=== PROBLEM TO WORK ON ===
Check each line of the listing for the word "above" and report the ones that have it.

=== Begin Enclosure ===

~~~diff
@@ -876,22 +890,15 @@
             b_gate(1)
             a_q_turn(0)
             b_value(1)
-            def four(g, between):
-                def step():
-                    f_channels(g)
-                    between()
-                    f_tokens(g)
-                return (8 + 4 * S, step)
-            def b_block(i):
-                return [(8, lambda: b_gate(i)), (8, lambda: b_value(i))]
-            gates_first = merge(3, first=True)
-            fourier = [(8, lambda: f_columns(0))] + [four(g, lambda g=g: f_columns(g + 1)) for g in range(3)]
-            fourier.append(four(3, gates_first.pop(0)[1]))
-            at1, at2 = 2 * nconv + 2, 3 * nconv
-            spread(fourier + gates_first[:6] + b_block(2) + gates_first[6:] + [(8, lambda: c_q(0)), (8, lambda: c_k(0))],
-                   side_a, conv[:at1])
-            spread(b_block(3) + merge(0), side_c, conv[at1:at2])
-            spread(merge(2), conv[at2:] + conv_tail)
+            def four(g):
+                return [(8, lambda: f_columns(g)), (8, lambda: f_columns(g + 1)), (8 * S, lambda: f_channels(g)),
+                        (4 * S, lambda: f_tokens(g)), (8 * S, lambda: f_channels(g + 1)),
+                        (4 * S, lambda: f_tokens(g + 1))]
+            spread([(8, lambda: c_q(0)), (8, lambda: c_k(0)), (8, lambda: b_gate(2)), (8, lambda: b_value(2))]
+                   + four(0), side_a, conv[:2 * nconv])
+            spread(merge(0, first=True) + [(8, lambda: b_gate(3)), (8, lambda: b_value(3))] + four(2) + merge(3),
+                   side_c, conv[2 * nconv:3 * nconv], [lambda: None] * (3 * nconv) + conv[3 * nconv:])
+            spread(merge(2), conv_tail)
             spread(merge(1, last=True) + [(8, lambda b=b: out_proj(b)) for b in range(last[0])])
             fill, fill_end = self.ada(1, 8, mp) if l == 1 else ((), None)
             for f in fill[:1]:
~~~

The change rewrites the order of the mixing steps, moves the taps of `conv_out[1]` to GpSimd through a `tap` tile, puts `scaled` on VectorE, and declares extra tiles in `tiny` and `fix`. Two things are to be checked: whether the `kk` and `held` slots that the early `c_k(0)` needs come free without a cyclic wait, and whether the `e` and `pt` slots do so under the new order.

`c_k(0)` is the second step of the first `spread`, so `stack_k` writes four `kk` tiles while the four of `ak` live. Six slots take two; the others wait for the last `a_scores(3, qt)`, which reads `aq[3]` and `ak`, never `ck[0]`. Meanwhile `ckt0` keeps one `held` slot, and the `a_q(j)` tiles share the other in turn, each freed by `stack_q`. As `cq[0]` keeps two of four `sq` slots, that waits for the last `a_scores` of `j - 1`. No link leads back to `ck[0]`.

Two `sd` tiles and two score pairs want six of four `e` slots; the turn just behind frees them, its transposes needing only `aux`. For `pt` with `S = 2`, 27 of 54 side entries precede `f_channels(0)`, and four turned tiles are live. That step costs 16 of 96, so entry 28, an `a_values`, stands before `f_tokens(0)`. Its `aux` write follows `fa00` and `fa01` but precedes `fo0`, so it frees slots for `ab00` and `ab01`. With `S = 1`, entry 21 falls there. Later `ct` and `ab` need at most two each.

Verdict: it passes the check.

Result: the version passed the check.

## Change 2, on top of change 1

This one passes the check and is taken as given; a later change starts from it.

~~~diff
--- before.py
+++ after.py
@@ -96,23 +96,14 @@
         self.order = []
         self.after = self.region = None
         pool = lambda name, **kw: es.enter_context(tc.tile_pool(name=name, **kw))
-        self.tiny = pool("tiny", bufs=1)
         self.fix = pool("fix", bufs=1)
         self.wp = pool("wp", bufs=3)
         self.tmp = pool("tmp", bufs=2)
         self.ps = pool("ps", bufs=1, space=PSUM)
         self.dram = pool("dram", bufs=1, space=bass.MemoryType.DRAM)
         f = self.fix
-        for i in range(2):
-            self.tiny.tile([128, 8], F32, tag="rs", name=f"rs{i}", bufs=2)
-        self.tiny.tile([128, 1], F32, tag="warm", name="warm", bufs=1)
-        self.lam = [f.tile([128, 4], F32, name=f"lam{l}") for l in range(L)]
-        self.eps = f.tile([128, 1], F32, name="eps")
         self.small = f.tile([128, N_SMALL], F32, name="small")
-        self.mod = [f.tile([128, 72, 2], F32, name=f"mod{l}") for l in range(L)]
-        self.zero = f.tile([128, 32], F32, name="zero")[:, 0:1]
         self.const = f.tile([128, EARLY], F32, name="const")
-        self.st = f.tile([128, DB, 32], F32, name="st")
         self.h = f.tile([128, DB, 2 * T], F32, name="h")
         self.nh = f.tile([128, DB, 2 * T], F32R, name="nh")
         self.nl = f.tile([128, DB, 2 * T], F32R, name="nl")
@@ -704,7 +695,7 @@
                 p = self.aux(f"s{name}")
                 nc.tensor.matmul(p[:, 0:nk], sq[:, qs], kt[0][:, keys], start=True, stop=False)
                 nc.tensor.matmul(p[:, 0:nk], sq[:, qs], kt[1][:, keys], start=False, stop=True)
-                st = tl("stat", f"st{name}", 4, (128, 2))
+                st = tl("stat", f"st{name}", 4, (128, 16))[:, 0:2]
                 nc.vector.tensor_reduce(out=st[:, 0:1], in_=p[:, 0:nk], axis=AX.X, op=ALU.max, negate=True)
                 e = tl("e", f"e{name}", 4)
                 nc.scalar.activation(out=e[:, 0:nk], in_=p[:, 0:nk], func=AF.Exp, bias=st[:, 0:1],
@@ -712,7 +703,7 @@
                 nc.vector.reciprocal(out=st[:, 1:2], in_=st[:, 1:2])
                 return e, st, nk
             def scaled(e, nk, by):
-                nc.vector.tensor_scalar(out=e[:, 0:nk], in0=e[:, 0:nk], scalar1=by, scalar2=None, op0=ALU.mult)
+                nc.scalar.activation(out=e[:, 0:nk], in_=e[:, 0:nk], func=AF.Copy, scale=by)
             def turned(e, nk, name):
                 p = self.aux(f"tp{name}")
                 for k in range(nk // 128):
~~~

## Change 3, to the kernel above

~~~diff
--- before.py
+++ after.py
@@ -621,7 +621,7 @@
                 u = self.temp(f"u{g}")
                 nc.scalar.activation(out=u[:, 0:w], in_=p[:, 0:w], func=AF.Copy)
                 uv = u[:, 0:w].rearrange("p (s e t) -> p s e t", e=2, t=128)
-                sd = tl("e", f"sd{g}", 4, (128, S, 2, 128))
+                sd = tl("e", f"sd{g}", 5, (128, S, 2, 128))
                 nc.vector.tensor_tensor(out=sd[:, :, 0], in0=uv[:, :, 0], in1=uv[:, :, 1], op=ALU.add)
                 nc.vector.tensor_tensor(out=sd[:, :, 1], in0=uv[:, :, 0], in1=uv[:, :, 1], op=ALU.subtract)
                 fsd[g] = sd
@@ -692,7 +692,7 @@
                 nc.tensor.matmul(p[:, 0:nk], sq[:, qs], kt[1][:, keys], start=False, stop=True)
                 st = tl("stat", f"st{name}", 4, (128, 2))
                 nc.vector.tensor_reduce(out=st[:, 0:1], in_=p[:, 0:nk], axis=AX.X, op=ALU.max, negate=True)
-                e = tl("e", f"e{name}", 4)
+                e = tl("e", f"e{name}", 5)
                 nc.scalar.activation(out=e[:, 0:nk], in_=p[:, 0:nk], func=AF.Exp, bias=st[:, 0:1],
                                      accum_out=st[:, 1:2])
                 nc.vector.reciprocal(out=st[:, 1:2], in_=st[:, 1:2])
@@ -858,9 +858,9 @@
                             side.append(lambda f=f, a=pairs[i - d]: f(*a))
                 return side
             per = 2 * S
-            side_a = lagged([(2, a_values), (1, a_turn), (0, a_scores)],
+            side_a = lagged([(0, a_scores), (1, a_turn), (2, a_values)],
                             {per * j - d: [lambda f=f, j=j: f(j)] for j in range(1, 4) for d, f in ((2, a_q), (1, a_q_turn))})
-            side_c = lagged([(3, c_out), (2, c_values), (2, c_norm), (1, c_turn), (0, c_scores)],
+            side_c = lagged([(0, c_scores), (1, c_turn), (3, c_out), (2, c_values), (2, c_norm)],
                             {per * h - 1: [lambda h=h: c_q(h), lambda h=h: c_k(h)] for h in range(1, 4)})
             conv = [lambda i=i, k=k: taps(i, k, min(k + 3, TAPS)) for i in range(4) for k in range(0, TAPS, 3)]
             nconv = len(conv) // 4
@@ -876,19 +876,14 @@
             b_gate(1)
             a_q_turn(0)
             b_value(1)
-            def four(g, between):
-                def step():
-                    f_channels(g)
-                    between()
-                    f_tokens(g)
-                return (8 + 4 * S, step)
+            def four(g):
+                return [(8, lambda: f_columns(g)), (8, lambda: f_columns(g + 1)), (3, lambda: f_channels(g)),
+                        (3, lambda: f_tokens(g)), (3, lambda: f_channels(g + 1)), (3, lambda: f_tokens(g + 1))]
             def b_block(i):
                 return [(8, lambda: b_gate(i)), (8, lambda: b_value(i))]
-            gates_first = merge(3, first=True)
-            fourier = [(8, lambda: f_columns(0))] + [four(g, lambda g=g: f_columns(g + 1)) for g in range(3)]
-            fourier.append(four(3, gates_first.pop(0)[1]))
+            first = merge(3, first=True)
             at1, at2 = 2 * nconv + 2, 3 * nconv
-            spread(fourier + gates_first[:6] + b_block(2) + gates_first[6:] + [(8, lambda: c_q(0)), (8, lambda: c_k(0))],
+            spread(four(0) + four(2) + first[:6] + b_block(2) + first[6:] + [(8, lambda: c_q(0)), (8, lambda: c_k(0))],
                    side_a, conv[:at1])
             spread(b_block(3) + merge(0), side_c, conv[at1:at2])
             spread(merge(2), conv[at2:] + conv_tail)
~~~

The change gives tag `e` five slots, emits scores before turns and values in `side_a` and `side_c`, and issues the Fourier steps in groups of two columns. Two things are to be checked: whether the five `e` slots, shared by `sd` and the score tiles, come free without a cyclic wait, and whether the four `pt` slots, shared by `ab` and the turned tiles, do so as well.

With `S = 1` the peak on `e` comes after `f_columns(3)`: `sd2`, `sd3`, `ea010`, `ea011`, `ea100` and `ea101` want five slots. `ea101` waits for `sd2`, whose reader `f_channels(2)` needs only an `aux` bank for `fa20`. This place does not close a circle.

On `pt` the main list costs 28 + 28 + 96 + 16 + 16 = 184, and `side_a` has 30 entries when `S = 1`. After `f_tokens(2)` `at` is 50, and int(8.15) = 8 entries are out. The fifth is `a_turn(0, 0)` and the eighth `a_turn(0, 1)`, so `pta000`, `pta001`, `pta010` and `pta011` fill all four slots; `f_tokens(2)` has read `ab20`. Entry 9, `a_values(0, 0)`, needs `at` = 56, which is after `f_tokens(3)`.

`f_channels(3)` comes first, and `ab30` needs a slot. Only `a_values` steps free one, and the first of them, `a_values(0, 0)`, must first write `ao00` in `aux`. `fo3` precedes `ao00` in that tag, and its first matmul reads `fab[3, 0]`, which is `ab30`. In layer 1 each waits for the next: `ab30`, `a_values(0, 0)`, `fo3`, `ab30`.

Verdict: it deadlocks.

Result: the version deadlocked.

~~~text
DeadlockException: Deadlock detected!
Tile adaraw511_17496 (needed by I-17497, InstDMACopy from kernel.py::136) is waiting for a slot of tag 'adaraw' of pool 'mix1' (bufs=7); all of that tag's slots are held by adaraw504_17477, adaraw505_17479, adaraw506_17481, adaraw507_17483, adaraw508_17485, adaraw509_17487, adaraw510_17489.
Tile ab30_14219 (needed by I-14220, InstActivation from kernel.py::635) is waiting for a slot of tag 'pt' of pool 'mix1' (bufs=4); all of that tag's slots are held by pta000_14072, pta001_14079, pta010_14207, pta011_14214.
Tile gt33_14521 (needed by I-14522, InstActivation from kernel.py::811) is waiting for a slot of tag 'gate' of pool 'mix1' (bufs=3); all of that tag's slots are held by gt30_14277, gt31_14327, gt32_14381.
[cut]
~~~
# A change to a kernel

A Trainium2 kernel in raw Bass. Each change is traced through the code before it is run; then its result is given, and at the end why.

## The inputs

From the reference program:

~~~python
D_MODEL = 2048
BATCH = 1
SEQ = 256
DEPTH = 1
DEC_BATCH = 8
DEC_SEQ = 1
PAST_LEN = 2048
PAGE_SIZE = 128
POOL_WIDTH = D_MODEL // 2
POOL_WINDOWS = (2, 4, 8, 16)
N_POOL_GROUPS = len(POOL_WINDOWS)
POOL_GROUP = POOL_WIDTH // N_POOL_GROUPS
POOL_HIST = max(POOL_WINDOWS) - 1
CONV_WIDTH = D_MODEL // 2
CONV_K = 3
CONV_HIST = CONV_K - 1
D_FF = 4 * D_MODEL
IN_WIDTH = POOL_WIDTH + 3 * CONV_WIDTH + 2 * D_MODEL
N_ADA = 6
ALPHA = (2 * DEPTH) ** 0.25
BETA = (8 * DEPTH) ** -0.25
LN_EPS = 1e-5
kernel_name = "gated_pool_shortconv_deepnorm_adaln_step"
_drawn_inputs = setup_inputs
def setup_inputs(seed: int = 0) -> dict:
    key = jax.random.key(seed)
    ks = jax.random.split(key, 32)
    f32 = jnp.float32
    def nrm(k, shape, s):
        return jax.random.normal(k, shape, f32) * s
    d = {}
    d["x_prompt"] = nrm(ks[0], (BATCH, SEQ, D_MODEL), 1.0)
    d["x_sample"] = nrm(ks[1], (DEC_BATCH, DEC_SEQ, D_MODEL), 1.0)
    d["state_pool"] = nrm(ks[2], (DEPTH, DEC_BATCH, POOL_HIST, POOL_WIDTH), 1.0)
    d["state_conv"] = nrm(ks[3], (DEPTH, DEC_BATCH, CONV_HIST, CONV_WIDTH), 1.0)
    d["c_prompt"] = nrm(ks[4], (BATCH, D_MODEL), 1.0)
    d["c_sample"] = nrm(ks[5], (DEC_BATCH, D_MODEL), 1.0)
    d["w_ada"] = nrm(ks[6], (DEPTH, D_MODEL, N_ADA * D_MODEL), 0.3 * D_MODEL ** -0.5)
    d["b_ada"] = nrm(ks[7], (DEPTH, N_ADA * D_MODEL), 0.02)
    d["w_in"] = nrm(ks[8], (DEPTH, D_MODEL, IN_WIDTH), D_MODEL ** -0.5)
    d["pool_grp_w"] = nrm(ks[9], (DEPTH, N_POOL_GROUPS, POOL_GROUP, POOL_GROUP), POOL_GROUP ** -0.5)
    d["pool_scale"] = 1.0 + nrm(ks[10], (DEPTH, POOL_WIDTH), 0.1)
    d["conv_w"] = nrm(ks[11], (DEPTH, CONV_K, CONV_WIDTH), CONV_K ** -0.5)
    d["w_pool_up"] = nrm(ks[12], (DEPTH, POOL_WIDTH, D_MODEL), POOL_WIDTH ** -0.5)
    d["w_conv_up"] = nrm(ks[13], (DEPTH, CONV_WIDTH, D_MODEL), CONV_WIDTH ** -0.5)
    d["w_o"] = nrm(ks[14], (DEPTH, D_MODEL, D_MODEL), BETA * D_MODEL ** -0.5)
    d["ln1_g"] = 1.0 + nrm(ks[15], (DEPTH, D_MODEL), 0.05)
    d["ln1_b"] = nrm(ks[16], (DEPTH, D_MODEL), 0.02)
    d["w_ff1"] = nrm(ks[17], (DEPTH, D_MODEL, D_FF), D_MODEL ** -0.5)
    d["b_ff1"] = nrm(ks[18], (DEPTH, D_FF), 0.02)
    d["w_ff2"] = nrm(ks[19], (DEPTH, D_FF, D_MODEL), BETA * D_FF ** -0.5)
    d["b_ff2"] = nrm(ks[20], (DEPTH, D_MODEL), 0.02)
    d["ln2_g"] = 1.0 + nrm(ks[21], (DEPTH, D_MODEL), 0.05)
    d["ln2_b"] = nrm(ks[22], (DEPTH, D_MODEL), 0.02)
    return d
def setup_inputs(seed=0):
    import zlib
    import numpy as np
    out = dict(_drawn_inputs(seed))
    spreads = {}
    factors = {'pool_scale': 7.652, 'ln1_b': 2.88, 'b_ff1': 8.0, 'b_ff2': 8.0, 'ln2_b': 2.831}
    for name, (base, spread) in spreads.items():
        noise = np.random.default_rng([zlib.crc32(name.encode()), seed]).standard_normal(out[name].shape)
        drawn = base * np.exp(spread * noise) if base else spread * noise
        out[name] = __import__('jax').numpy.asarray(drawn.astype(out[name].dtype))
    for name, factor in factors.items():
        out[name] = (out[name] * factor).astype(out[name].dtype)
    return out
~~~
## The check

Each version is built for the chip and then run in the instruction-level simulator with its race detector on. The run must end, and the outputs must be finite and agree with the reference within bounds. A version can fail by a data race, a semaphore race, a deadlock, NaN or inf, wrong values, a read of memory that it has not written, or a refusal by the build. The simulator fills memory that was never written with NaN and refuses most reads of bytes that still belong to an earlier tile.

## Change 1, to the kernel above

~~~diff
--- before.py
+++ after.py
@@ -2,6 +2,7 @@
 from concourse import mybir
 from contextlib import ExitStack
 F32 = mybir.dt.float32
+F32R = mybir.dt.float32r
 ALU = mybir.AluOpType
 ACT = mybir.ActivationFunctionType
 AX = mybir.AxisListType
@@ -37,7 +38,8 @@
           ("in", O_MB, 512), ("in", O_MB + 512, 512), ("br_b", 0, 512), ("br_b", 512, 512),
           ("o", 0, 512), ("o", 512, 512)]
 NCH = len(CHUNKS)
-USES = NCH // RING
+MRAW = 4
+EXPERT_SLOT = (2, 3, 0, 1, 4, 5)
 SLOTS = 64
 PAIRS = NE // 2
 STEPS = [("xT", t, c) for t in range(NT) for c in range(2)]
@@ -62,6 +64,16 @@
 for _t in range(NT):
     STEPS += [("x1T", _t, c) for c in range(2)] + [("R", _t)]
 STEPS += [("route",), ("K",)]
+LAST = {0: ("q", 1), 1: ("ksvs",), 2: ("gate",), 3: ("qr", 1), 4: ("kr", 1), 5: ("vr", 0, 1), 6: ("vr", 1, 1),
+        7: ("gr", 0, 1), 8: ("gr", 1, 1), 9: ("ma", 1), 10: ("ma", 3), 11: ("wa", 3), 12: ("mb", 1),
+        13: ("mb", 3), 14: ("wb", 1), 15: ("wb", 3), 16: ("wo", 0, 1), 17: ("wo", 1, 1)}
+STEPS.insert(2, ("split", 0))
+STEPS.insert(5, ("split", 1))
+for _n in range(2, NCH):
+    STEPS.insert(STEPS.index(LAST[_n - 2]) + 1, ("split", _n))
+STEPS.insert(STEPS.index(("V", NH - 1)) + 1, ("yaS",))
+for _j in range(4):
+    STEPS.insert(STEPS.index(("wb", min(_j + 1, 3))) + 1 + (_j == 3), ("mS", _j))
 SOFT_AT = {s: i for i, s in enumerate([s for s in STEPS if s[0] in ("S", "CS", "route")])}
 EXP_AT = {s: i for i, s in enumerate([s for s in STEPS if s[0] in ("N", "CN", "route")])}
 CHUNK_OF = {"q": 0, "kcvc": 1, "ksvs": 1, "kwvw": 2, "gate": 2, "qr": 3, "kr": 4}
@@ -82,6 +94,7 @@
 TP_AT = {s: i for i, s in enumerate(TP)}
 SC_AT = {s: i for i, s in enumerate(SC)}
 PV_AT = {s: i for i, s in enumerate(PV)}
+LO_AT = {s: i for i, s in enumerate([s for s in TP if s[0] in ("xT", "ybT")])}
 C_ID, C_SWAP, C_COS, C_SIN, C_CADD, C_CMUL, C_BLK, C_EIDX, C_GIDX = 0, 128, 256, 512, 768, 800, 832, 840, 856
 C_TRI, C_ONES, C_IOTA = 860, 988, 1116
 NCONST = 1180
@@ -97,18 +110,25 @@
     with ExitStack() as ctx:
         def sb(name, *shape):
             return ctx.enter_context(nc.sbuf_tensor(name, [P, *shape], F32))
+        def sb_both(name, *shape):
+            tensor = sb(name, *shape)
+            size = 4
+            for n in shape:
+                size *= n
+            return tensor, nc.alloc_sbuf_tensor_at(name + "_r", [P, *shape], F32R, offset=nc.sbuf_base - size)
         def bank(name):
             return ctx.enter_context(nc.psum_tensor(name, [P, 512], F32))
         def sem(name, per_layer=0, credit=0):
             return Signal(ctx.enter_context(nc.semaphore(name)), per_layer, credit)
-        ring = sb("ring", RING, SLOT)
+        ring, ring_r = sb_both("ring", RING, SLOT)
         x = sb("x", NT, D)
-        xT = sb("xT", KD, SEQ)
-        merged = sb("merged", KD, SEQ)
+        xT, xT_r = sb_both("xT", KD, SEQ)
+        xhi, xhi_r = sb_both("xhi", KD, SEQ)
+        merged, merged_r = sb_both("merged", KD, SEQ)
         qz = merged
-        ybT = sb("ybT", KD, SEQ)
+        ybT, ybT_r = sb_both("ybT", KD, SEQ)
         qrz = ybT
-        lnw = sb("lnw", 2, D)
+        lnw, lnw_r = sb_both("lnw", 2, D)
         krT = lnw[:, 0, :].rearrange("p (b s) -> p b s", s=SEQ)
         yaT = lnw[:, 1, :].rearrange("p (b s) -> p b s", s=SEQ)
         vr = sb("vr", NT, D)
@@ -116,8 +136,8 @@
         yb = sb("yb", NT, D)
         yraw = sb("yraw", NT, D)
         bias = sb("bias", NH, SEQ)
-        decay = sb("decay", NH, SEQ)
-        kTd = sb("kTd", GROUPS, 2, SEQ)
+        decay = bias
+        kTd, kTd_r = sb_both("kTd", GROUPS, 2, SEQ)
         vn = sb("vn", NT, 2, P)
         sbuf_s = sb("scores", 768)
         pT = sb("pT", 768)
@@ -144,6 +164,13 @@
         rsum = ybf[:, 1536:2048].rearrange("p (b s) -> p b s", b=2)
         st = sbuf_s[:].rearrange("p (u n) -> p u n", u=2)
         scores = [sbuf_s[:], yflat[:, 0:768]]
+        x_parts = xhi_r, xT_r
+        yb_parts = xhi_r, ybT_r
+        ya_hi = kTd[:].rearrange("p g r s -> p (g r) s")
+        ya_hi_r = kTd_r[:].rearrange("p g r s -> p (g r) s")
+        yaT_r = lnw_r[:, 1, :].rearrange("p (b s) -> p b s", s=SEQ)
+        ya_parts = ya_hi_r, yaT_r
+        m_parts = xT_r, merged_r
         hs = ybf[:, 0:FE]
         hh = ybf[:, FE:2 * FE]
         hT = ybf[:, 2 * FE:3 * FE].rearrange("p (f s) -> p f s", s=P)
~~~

=== End Enclosure ===

=== RESULT OF THIS TASK ===
## Change 3, to the kernel above
## Change 1, to the kernel above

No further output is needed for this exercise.